[PROVIDED INFORMATION Boundary: Start]

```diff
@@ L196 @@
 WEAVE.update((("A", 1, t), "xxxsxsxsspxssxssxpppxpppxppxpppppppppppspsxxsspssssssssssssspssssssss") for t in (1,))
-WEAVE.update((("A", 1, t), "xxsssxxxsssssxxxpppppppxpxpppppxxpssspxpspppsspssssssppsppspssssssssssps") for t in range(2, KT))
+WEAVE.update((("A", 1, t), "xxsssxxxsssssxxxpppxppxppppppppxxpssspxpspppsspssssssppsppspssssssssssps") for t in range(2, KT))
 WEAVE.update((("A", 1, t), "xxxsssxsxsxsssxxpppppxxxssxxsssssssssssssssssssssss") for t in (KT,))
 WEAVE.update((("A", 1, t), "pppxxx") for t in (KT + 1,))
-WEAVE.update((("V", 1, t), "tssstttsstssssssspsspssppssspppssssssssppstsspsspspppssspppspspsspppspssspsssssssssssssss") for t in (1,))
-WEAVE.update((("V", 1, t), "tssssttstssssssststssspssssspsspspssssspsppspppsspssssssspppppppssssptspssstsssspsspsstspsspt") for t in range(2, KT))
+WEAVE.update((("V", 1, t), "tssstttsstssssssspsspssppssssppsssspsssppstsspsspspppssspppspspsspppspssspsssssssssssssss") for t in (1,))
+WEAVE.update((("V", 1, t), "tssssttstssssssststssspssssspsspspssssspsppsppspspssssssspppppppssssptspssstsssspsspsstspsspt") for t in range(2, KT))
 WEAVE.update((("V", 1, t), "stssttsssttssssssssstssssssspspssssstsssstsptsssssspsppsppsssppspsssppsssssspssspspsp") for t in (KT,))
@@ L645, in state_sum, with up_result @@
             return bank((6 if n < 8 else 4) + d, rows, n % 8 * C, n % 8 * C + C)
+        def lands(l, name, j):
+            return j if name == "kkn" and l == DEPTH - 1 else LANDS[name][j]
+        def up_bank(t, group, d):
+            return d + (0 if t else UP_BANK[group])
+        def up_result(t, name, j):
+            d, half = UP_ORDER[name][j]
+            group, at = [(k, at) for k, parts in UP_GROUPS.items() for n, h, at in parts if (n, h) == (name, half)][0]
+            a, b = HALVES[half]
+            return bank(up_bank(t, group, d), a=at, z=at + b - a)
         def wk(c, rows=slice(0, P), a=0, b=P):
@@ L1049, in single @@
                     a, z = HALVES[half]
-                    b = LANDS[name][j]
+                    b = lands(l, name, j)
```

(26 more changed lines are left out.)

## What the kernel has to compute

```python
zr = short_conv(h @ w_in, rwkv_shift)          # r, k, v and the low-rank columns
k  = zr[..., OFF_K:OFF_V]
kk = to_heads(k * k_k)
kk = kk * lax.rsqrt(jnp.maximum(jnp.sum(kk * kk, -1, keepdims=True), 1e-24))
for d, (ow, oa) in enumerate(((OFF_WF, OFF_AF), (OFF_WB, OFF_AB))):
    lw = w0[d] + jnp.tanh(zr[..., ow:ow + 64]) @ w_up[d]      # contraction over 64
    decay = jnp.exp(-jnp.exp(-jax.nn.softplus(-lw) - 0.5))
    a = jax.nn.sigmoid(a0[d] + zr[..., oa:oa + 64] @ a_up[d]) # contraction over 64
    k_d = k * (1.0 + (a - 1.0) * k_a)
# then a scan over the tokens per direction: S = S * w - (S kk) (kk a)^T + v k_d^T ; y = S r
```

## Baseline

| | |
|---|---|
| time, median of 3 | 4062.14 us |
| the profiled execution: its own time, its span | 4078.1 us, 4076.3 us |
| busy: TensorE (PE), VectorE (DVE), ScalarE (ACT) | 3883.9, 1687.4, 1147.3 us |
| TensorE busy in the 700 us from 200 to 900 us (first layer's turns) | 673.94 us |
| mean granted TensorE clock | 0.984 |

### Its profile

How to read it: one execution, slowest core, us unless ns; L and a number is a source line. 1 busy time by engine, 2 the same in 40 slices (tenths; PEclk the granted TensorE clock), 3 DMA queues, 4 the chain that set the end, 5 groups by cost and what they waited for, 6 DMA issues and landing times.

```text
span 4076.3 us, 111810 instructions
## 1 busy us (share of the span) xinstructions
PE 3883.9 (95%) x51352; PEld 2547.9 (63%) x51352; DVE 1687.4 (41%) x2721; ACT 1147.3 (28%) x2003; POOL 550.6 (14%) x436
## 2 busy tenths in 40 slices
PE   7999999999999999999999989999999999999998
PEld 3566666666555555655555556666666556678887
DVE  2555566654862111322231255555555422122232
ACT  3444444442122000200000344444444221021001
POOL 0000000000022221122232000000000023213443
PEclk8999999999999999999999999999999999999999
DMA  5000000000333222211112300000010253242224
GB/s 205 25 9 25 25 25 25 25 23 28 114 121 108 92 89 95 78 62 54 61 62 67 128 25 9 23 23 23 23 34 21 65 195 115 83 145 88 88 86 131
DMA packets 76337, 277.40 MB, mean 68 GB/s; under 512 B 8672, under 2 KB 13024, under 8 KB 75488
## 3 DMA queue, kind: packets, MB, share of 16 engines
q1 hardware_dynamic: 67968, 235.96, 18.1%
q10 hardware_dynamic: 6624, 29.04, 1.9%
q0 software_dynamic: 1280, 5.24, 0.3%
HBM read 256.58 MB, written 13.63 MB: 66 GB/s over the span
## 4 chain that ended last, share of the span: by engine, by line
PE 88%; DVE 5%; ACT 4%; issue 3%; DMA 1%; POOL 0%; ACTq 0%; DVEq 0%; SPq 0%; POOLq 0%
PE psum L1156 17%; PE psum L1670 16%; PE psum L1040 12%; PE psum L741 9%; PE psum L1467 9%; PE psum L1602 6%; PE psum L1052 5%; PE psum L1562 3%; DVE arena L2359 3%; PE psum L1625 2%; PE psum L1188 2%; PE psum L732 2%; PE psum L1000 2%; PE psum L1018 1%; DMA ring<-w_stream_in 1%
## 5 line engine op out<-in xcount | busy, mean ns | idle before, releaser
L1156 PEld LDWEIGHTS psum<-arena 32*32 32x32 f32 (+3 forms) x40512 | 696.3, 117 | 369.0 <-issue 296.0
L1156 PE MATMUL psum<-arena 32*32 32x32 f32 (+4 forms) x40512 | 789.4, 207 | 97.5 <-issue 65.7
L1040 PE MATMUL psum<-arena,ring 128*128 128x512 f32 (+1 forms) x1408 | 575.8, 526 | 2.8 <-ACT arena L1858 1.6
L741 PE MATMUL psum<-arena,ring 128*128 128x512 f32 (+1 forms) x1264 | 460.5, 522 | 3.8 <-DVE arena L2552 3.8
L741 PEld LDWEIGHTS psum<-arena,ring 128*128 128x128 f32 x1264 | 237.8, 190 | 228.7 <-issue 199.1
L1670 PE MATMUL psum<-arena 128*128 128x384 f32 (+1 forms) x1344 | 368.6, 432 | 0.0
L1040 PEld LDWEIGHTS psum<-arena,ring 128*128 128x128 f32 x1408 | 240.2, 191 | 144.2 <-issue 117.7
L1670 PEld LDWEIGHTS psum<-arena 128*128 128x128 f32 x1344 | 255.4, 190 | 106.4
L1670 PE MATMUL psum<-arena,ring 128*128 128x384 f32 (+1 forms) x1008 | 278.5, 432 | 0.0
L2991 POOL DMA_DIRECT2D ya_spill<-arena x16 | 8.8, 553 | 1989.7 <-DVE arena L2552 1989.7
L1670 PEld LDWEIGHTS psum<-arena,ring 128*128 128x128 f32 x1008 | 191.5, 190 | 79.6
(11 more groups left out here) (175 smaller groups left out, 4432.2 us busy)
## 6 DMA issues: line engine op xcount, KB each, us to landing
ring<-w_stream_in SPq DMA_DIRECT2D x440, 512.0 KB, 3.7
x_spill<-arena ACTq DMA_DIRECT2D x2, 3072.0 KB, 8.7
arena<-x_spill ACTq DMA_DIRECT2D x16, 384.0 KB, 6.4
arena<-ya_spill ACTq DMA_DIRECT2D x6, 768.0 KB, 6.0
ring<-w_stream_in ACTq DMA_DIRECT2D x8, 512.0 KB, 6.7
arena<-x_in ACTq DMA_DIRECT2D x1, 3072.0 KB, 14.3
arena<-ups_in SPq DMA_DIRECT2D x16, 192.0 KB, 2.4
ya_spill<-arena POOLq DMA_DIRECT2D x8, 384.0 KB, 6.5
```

[PROVIDED INFORMATION Boundary: End]

TO DO
Out of the data above, set down the lines from the one with "## What the kernel has to compute" to the one with "4062.14 us |", both included, exactly as written and with no additions.

RESPONSE AREA
## What the kernel has to compute

```python
zr = short_conv(h @ w_in, rwkv_shift)          # r, k, v and the low-rank columns
k  = zr[..., OFF_K:OFF_V]
kk = to_heads(k * k_k)
kk = kk * lax.rsqrt(jnp.maximum(jnp.sum(kk * kk, -1, keepdims=True), 1e-24))
for d, (ow, oa) in enumerate(((OFF_WF, OFF_AF), (OFF_WB, OFF_AB))):
    lw = w0[d] + jnp.tanh(zr[..., ow:ow + 64]) @ w_up[d]      # contraction over 64
    decay = jnp.exp(-jnp.exp(-jax.nn.softplus(-lw) - 0.5))
    a = jax.nn.sigmoid(a0[d] + zr[..., oa:oa + 64] @ a_up[d]) # contraction over 64
    k_d = k * (1.0 + (a - 1.0) * k_a)
# then a scan over the tokens per direction: S = S * w - (S kk) (kk a)^T + v k_d^T ; y = S r
```

## Baseline

| | |
|---|---|
| time, median of 3 | 4062.14 us |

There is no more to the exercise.